Action item: Find each line below containing the word "bias" and copy it.

Records provided:

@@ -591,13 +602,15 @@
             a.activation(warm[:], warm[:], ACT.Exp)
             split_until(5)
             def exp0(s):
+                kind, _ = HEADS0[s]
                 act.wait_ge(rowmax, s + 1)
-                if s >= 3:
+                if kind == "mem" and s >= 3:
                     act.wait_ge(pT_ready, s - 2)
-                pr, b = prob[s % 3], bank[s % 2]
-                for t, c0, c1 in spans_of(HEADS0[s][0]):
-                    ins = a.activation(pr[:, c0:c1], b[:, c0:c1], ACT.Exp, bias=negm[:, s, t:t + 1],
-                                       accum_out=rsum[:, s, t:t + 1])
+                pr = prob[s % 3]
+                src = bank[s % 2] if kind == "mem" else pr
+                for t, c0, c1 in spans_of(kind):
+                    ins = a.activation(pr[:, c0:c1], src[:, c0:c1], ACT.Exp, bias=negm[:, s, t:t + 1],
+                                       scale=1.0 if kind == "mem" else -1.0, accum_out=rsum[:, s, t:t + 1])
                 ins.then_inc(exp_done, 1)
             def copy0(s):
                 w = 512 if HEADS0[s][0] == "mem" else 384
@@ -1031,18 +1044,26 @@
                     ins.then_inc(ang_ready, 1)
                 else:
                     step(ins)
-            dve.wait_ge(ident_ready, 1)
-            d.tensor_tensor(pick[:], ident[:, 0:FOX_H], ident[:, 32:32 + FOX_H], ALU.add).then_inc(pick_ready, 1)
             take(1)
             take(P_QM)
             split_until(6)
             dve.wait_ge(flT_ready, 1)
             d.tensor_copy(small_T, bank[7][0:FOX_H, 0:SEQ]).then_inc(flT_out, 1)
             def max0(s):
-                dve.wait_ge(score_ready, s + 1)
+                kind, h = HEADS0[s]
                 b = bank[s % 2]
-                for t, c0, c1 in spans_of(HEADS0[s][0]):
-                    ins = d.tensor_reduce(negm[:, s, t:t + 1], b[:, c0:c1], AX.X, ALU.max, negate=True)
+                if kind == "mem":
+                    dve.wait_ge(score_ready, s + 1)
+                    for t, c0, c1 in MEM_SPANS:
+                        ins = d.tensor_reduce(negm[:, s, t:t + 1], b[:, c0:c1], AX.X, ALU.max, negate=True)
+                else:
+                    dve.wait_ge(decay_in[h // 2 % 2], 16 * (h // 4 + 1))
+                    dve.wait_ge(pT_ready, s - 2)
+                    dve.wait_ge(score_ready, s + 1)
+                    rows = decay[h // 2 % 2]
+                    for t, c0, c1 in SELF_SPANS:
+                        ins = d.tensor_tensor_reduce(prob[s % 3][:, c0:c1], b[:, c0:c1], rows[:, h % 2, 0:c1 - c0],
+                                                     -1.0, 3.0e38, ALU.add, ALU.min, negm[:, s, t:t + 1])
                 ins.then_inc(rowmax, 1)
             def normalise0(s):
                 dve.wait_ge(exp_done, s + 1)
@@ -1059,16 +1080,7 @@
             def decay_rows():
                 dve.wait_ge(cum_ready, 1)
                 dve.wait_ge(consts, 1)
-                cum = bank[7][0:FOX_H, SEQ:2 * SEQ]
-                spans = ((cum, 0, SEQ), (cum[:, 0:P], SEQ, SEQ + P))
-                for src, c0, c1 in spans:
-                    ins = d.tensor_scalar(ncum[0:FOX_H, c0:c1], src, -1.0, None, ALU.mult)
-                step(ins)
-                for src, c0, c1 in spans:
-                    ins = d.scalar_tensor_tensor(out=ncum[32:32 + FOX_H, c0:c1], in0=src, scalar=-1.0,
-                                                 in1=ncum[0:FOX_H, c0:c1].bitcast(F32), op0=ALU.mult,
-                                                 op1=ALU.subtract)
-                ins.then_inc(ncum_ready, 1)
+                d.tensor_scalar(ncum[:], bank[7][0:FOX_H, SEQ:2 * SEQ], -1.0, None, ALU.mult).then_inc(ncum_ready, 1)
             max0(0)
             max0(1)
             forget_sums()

Answer section:
-                    ins = a.activation(pr[:, c0:c1], b[:, c0:c1], ACT.Exp, bias=negm[:, s, t:t + 1],
+                    ins = a.activation(pr[:, c0:c1], src[:, c0:c1], ACT.Exp, bias=negm[:, s, t:t + 1],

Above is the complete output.